Assignment: Make a tally of the lines in the records that include the string "operations", and give only that number.

--------------------------------------------------

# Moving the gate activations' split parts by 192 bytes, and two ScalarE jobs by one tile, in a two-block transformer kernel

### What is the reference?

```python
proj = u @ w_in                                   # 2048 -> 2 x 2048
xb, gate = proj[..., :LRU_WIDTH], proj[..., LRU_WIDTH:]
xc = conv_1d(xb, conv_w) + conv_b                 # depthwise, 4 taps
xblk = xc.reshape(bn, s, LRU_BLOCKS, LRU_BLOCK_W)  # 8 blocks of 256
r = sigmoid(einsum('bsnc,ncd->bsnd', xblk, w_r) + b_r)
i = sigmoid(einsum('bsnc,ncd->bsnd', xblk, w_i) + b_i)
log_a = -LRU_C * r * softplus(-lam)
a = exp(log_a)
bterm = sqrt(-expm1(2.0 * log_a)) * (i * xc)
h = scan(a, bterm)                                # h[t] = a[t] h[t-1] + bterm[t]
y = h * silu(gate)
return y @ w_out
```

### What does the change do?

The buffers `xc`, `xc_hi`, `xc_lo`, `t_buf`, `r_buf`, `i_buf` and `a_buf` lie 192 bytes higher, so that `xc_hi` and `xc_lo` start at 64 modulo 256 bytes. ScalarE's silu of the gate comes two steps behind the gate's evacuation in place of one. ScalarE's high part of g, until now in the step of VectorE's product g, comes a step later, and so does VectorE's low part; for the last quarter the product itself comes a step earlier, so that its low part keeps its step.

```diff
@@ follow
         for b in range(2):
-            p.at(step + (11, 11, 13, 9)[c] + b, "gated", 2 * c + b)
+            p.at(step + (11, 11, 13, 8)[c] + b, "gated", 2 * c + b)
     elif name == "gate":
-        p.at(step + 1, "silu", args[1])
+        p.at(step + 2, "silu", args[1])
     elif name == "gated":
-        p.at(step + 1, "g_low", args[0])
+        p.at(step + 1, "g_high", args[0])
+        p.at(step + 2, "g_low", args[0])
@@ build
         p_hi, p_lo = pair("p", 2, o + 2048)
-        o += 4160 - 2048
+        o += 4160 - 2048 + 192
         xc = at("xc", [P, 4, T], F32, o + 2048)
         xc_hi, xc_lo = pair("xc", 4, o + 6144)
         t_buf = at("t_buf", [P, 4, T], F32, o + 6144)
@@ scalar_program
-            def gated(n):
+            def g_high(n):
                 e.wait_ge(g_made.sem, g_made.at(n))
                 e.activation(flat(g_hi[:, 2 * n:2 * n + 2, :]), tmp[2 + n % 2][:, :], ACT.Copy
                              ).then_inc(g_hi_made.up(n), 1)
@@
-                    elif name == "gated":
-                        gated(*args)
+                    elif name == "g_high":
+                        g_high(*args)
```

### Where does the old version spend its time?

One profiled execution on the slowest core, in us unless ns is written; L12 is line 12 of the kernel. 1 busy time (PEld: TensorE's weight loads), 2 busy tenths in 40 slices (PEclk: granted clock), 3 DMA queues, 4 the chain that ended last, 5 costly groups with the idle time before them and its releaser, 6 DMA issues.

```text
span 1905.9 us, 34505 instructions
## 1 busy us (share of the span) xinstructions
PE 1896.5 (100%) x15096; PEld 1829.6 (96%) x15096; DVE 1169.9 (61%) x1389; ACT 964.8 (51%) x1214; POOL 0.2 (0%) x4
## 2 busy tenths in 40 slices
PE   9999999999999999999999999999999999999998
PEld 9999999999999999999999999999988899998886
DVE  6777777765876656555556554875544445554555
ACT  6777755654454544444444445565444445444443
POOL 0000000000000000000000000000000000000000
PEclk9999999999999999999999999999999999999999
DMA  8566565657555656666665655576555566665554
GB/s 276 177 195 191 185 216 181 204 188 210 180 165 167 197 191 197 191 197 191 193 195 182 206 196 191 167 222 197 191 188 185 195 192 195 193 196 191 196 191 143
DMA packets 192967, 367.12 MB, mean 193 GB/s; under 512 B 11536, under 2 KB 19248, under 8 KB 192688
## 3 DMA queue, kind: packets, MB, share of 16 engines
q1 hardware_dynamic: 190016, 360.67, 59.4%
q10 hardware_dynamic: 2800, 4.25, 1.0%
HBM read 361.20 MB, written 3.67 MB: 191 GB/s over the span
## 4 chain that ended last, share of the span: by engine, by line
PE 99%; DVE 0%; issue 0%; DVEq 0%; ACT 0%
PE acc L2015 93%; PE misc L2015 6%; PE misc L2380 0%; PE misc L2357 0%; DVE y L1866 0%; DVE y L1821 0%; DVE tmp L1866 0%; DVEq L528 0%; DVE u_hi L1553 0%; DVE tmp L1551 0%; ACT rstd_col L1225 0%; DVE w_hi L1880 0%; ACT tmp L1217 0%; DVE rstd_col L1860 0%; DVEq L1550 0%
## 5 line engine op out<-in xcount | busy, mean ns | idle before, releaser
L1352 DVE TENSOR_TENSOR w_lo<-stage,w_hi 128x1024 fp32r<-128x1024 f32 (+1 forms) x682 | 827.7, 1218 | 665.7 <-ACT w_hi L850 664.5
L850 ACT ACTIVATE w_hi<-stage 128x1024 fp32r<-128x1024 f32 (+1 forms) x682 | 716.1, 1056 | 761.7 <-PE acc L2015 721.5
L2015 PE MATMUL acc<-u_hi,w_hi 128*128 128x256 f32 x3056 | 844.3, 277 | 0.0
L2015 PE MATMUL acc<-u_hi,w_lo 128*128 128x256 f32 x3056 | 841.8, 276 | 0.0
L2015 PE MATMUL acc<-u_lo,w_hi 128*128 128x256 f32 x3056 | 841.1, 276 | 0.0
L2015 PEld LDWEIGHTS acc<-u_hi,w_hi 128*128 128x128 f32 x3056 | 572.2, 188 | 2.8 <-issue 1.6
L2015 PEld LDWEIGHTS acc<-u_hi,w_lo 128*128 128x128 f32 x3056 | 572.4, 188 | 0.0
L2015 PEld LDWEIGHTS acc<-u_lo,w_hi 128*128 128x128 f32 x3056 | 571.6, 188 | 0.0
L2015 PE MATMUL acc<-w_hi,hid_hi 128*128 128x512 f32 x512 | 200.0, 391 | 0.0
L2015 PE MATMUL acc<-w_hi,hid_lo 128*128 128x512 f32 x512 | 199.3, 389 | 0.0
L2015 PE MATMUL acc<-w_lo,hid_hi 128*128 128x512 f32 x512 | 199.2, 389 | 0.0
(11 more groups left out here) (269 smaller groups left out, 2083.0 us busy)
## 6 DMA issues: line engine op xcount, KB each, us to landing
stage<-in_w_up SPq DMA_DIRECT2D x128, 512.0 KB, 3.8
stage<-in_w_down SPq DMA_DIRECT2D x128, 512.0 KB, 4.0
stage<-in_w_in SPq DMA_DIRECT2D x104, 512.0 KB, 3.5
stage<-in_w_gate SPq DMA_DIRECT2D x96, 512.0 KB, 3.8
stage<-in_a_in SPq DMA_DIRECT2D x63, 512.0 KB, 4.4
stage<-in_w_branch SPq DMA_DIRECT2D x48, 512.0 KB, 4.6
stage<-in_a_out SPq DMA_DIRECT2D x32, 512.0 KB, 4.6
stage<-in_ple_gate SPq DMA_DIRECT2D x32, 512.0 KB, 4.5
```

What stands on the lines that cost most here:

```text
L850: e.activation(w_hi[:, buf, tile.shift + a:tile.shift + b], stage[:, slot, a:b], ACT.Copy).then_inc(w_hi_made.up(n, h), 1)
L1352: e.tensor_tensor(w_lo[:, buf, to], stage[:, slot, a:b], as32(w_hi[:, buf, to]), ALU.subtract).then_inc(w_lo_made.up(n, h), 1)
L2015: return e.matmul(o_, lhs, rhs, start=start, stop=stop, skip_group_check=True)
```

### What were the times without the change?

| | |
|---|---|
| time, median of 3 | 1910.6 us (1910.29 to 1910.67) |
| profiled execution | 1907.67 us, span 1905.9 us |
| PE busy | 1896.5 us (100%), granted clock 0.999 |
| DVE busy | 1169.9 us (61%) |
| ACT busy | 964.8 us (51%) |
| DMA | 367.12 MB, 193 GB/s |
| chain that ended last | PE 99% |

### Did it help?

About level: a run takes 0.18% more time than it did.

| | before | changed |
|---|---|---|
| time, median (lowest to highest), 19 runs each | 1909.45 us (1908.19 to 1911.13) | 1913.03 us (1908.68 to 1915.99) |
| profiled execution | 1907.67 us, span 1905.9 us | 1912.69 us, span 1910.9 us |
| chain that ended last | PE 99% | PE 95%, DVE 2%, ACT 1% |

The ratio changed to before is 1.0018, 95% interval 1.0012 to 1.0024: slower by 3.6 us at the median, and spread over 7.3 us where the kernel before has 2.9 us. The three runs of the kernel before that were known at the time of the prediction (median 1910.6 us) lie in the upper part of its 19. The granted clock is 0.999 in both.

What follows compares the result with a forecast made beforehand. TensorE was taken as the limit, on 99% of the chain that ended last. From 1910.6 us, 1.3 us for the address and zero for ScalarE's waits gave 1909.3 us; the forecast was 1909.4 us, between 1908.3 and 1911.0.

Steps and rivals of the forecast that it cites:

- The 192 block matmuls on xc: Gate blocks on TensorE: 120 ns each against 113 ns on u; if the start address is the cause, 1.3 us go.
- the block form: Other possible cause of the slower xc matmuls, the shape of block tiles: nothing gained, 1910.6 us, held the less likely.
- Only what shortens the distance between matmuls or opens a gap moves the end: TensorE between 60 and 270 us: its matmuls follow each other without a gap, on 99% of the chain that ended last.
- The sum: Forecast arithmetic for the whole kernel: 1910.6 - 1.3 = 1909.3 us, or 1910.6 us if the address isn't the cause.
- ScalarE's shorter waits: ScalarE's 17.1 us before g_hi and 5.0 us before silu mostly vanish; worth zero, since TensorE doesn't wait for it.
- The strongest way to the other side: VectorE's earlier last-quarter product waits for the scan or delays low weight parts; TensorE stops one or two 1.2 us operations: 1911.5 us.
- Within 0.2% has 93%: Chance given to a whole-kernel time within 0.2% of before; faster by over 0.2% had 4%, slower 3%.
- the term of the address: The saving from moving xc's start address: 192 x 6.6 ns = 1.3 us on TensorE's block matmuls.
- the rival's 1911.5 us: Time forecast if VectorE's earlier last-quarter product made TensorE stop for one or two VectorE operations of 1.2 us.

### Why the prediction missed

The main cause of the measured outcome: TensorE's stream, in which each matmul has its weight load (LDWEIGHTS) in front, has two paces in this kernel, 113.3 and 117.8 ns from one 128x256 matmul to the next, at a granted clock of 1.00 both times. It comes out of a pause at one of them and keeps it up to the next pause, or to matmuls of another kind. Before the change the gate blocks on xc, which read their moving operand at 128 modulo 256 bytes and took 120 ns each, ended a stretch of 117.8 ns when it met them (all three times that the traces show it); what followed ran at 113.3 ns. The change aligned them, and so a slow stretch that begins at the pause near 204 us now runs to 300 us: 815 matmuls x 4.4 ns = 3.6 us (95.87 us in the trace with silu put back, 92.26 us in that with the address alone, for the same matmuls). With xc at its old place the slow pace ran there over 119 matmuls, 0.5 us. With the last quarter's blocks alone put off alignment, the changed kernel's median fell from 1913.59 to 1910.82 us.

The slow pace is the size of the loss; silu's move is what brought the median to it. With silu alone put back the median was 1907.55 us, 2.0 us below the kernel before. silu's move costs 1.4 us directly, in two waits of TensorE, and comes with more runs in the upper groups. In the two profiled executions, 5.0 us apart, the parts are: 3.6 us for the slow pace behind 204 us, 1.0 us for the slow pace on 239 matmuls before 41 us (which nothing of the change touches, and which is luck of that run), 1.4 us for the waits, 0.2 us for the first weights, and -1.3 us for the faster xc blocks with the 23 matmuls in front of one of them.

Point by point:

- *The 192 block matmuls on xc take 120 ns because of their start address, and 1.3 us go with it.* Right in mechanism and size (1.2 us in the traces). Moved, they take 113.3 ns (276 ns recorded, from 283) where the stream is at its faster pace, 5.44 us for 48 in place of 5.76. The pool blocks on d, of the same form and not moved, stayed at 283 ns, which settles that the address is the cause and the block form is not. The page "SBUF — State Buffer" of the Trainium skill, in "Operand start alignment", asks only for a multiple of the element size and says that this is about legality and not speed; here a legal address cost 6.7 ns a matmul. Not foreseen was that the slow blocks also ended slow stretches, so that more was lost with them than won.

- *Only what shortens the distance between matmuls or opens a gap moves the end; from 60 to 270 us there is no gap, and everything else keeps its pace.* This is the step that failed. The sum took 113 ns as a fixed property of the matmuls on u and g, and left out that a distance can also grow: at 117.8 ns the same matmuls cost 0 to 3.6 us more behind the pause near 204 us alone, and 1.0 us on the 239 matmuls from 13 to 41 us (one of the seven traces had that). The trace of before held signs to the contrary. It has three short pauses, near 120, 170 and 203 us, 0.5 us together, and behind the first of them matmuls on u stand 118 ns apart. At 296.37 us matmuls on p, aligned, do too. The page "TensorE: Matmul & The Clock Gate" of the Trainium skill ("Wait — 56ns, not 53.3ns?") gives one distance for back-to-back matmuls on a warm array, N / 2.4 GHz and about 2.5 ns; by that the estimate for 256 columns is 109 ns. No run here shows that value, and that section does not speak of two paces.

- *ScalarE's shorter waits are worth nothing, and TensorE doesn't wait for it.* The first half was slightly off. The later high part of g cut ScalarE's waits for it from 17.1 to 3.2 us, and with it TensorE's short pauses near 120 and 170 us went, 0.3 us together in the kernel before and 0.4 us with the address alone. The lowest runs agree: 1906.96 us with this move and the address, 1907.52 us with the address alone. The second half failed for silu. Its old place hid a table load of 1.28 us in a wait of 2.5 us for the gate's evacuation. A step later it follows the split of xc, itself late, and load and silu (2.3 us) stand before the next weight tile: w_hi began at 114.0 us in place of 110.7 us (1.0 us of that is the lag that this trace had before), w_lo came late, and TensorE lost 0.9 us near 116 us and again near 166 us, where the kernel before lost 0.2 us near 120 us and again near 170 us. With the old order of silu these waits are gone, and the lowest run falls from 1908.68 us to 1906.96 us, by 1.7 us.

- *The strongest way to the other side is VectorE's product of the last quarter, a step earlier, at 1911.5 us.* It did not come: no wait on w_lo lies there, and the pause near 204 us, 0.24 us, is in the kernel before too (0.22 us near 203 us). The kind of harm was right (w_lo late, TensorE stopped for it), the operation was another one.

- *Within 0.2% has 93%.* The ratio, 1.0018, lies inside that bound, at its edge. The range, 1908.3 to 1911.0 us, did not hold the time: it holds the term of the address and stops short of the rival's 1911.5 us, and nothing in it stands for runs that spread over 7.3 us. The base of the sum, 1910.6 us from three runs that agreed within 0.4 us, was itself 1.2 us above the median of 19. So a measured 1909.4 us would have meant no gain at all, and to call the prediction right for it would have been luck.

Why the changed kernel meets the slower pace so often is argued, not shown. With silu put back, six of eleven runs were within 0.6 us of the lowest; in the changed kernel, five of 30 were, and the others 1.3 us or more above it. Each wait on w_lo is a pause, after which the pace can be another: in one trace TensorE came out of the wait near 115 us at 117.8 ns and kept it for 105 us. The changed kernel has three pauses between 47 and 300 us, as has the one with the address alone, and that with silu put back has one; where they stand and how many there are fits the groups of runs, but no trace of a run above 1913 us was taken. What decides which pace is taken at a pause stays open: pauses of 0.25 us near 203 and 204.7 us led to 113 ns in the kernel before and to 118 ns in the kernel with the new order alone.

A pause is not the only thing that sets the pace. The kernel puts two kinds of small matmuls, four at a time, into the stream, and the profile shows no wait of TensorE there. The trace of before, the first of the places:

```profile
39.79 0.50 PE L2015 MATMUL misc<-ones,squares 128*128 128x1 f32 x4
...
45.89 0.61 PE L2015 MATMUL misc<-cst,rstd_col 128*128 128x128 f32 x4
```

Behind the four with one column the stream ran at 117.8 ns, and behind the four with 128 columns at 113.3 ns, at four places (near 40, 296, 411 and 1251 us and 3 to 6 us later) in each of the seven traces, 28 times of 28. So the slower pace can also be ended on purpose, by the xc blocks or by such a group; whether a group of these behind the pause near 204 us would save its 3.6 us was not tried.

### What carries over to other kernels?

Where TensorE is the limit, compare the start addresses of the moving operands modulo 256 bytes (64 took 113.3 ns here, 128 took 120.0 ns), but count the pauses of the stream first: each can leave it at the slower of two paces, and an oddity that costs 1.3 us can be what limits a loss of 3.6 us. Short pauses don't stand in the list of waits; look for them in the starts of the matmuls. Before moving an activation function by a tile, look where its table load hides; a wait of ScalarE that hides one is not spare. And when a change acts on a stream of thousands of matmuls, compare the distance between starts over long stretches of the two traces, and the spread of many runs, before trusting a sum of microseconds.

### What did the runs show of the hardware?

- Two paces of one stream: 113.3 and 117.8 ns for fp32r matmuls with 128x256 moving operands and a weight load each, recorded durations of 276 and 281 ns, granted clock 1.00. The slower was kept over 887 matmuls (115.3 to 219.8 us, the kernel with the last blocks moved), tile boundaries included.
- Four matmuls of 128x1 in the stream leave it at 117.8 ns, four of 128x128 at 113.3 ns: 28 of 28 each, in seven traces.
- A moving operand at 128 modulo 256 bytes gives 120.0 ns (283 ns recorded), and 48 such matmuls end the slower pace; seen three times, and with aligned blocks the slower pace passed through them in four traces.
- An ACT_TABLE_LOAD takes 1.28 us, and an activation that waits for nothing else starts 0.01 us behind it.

--------------------------------------------------

Output of the task: 2